Source material:
________________________

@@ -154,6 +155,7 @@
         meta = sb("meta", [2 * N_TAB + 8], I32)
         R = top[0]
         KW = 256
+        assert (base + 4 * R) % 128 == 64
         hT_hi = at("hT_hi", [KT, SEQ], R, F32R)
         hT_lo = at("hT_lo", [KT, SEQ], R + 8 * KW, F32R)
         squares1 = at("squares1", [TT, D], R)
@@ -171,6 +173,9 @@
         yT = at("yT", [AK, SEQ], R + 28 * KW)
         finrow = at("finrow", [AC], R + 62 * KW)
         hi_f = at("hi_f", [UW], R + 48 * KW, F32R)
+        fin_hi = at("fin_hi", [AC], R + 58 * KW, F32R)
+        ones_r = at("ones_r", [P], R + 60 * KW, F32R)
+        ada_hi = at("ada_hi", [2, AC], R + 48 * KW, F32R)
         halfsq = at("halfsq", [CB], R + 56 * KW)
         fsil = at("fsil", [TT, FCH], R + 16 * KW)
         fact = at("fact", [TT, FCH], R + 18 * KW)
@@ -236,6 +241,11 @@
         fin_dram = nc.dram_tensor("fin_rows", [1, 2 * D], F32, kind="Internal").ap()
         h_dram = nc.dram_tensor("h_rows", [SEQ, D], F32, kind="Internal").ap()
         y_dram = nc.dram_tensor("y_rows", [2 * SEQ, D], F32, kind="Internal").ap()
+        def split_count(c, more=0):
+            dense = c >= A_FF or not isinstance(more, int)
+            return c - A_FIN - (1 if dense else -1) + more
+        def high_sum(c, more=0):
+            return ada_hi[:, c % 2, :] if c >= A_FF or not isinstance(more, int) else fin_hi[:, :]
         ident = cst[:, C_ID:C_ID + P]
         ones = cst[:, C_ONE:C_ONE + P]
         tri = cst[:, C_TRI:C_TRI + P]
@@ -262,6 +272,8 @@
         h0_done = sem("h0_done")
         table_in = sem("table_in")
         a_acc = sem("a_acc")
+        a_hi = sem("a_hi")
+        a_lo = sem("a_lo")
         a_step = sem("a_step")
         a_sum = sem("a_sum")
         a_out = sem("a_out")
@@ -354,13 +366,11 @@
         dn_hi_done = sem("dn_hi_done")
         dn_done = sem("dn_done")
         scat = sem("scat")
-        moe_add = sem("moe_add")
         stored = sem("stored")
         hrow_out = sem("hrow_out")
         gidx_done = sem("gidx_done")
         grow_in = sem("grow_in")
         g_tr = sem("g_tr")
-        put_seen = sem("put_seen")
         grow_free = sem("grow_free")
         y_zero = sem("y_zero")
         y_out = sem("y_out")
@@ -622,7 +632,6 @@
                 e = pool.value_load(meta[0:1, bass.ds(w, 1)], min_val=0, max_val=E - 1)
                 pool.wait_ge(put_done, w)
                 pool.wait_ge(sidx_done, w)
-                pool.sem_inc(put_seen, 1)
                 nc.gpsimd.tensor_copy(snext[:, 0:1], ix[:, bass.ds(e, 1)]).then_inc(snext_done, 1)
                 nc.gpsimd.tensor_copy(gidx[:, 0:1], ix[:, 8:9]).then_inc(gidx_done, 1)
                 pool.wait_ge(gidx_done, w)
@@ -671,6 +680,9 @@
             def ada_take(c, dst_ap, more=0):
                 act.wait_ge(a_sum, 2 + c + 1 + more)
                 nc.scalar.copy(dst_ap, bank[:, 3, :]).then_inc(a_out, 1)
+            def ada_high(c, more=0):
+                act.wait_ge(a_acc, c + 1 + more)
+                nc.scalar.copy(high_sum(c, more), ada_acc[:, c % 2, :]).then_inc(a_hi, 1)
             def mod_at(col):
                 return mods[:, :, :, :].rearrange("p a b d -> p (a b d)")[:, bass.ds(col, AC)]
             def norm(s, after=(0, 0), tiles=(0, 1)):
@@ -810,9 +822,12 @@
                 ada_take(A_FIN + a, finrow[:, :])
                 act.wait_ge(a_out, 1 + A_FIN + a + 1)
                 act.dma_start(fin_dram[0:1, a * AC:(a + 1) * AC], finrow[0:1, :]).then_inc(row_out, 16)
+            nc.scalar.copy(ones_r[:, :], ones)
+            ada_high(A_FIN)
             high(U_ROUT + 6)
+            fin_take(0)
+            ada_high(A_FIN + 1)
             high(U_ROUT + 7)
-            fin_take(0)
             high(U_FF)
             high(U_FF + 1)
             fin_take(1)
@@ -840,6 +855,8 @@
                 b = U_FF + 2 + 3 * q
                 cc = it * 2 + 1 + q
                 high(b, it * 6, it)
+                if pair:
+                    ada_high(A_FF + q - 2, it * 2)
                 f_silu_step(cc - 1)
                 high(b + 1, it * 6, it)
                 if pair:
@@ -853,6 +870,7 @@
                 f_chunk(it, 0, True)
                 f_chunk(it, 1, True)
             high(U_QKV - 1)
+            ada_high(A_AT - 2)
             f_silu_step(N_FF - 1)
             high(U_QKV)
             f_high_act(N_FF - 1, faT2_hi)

________________________

Task goal:
Each entry is to be written out exactly as it was given.

Expected output:
@@ -154,6 +155,7 @@
         meta = sb("meta", [2 * N_TAB + 8], I32)
         R = top[0]
         KW = 256
+        assert (base + 4 * R) % 128 == 64
         hT_hi = at("hT_hi", [KT, SEQ], R, F32R)
         hT_lo = at("hT_lo", [KT, SEQ], R + 8 * KW, F32R)
         squares1 = at("squares1", [TT, D], R)
@@ -171,6 +173,9 @@
         yT = at("yT", [AK, SEQ], R + 28 * KW)
         finrow = at("finrow", [AC], R + 62 * KW)
         hi_f = at("hi_f", [UW], R + 48 * KW, F32R)
+        fin_hi = at("fin_hi", [AC], R + 58 * KW, F32R)
+        ones_r = at("ones_r", [P], R + 60 * KW, F32R)
+        ada_hi = at("ada_hi", [2, AC], R + 48 * KW, F32R)
         halfsq = at("halfsq", [CB], R + 56 * KW)
         fsil = at("fsil", [TT, FCH], R + 16 * KW)
         fact = at("fact", [TT, FCH], R + 18 * KW)
@@ -236,6 +241,11 @@
         fin_dram = nc.dram_tensor("fin_rows", [1, 2 * D], F32, kind="Internal").ap()
         h_dram = nc.dram_tensor("h_rows", [SEQ, D], F32, kind="Internal").ap()
         y_dram = nc.dram_tensor("y_rows", [2 * SEQ, D], F32, kind="Internal").ap()
+        def split_count(c, more=0):
+            dense = c >= A_FF or not isinstance(more, int)
+            return c - A_FIN - (1 if dense else -1) + more
+        def high_sum(c, more=0):
+            return ada_hi[:, c % 2, :] if c >= A_FF or not isinstance(more, int) else fin_hi[:, :]
         ident = cst[:, C_ID:C_ID + P]
         ones = cst[:, C_ONE:C_ONE + P]
         tri = cst[:, C_TRI:C_TRI + P]
@@ -262,6 +272,8 @@
         h0_done = sem("h0_done")
         table_in = sem("table_in")
         a_acc = sem("a_acc")
+        a_hi = sem("a_hi")
+        a_lo = sem("a_lo")
         a_step = sem("a_step")
         a_sum = sem("a_sum")
         a_out = sem("a_out")
@@ -354,13 +366,11 @@
         dn_hi_done = sem("dn_hi_done")
         dn_done = sem("dn_done")
         scat = sem("scat")
-        moe_add = sem("moe_add")
         stored = sem("stored")
         hrow_out = sem("hrow_out")
         gidx_done = sem("gidx_done")
         grow_in = sem("grow_in")
         g_tr = sem("g_tr")
-        put_seen = sem("put_seen")
         grow_free = sem("grow_free")
         y_zero = sem("y_zero")
         y_out = sem("y_out")
@@ -622,7 +632,6 @@
                 e = pool.value_load(meta[0:1, bass.ds(w, 1)], min_val=0, max_val=E - 1)
                 pool.wait_ge(put_done, w)
                 pool.wait_ge(sidx_done, w)
-                pool.sem_inc(put_seen, 1)
                 nc.gpsimd.tensor_copy(snext[:, 0:1], ix[:, bass.ds(e, 1)]).then_inc(snext_done, 1)
                 nc.gpsimd.tensor_copy(gidx[:, 0:1], ix[:, 8:9]).then_inc(gidx_done, 1)
                 pool.wait_ge(gidx_done, w)
@@ -671,6 +680,9 @@
             def ada_take(c, dst_ap, more=0):
                 act.wait_ge(a_sum, 2 + c + 1 + more)
                 nc.scalar.copy(dst_ap, bank[:, 3, :]).then_inc(a_out, 1)
+            def ada_high(c, more=0):
+                act.wait_ge(a_acc, c + 1 + more)
+                nc.scalar.copy(high_sum(c, more), ada_acc[:, c % 2, :]).then_inc(a_hi, 1)
             def mod_at(col):
                 return mods[:, :, :, :].rearrange("p a b d -> p (a b d)")[:, bass.ds(col, AC)]
             def norm(s, after=(0, 0), tiles=(0, 1)):
@@ -810,9 +822,12 @@
                 ada_take(A_FIN + a, finrow[:, :])
                 act.wait_ge(a_out, 1 + A_FIN + a + 1)
                 act.dma_start(fin_dram[0:1, a * AC:(a + 1) * AC], finrow[0:1, :]).then_inc(row_out, 16)
+            nc.scalar.copy(ones_r[:, :], ones)
+            ada_high(A_FIN)
             high(U_ROUT + 6)
+            fin_take(0)
+            ada_high(A_FIN + 1)
             high(U_ROUT + 7)
-            fin_take(0)
             high(U_FF)
             high(U_FF + 1)
             fin_take(1)
@@ -840,6 +855,8 @@
                 b = U_FF + 2 + 3 * q
                 cc = it * 2 + 1 + q
                 high(b, it * 6, it)
+                if pair:
+                    ada_high(A_FF + q - 2, it * 2)
                 f_silu_step(cc - 1)
                 high(b + 1, it * 6, it)
                 if pair:
@@ -853,6 +870,7 @@
                 f_chunk(it, 0, True)
                 f_chunk(it, 1, True)
             high(U_QKV - 1)
+            ada_high(A_AT - 2)
             f_silu_step(N_FF - 1)
             high(U_QKV)
             f_high_act(N_FF - 1, faT2_hi)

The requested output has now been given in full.